--- EXERCISE BRIEF ---
Print the entries once more, unchanged.

== DATA FOR THIS TASK

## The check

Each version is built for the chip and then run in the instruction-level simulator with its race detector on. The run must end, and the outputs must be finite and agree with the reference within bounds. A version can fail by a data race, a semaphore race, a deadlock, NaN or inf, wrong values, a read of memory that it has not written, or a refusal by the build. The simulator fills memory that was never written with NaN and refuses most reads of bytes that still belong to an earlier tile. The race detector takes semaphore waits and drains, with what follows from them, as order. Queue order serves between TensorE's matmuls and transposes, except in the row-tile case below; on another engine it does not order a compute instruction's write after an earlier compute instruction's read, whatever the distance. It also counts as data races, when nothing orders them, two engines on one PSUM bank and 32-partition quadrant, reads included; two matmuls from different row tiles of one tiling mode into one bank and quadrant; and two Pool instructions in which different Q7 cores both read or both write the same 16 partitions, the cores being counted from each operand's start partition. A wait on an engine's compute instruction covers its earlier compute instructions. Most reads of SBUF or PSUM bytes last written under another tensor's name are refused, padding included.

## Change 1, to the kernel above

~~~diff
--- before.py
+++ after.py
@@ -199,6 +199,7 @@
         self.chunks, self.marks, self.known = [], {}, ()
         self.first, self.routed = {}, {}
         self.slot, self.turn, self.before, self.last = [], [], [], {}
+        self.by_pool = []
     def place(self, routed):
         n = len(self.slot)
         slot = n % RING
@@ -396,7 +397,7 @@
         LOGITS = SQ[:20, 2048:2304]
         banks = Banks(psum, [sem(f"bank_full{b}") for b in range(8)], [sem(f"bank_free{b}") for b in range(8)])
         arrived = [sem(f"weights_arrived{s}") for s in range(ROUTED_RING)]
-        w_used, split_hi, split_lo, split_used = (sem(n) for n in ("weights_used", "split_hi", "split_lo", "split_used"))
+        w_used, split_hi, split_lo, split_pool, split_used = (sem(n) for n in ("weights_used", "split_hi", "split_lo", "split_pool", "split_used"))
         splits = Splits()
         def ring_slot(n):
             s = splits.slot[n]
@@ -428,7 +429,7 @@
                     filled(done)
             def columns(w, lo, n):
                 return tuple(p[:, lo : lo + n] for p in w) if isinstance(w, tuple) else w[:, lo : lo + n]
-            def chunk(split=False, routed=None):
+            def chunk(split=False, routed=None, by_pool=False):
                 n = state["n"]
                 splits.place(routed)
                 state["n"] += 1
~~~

====

--- RESPONSE FOR THIS EXERCISE ---
## The check

Each version is built for the chip and then run in the instruction-level simulator with its race detector on. The run must end, and the outputs must be finite and agree with the reference within bounds. A version can fail by a data race, a semaphore race, a deadlock, NaN or inf, wrong values, a read of memory that it has not written, or a refusal by the build. The simulator fills memory that was never written with NaN and refuses most reads of bytes that still belong to an earlier tile. The race detector takes semaphore waits and drains, with what follows from them, as order. Queue order serves between TensorE's matmuls and transposes, except in the row-tile case below; on another engine it does not order a compute instruction's write after an earlier compute instruction's read, whatever the distance. It also counts as data races, when nothing orders them, two engines on one PSUM bank and 32-partition quadrant, reads included; two matmuls from different row tiles of one tiling mode into one bank and quadrant; and two Pool instructions in which different Q7 cores both read or both write the same 16 partitions, the cores being counted from each operand's start partition. A wait on an engine's compute instruction covers its earlier compute instructions. Most reads of SBUF or PSUM bytes last written under another tensor's name are refused, padding included.

## Change 1, to the kernel above

~~~diff
--- before.py
+++ after.py
@@ -199,6 +199,7 @@
         self.chunks, self.marks, self.known = [], {}, ()
         self.first, self.routed = {}, {}
         self.slot, self.turn, self.before, self.last = [], [], [], {}
+        self.by_pool = []
     def place(self, routed):
         n = len(self.slot)
         slot = n % RING
@@ -396,7 +397,7 @@
         LOGITS = SQ[:20, 2048:2304]
         banks = Banks(psum, [sem(f"bank_full{b}") for b in range(8)], [sem(f"bank_free{b}") for b in range(8)])
         arrived = [sem(f"weights_arrived{s}") for s in range(ROUTED_RING)]
-        w_used, split_hi, split_lo, split_used = (sem(n) for n in ("weights_used", "split_hi", "split_lo", "split_used"))
+        w_used, split_hi, split_lo, split_pool, split_used = (sem(n) for n in ("weights_used", "split_hi", "split_lo", "split_pool", "split_used"))
         splits = Splits()
         def ring_slot(n):
             s = splits.slot[n]
@@ -428,7 +429,7 @@
                     filled(done)
             def columns(w, lo, n):
                 return tuple(p[:, lo : lo + n] for p in w) if isinstance(w, tuple) else w[:, lo : lo + n]
-            def chunk(split=False, routed=None):
+            def chunk(split=False, routed=None, by_pool=False):
                 n = state["n"]
                 splits.place(routed)
                 state["n"] += 1
~~~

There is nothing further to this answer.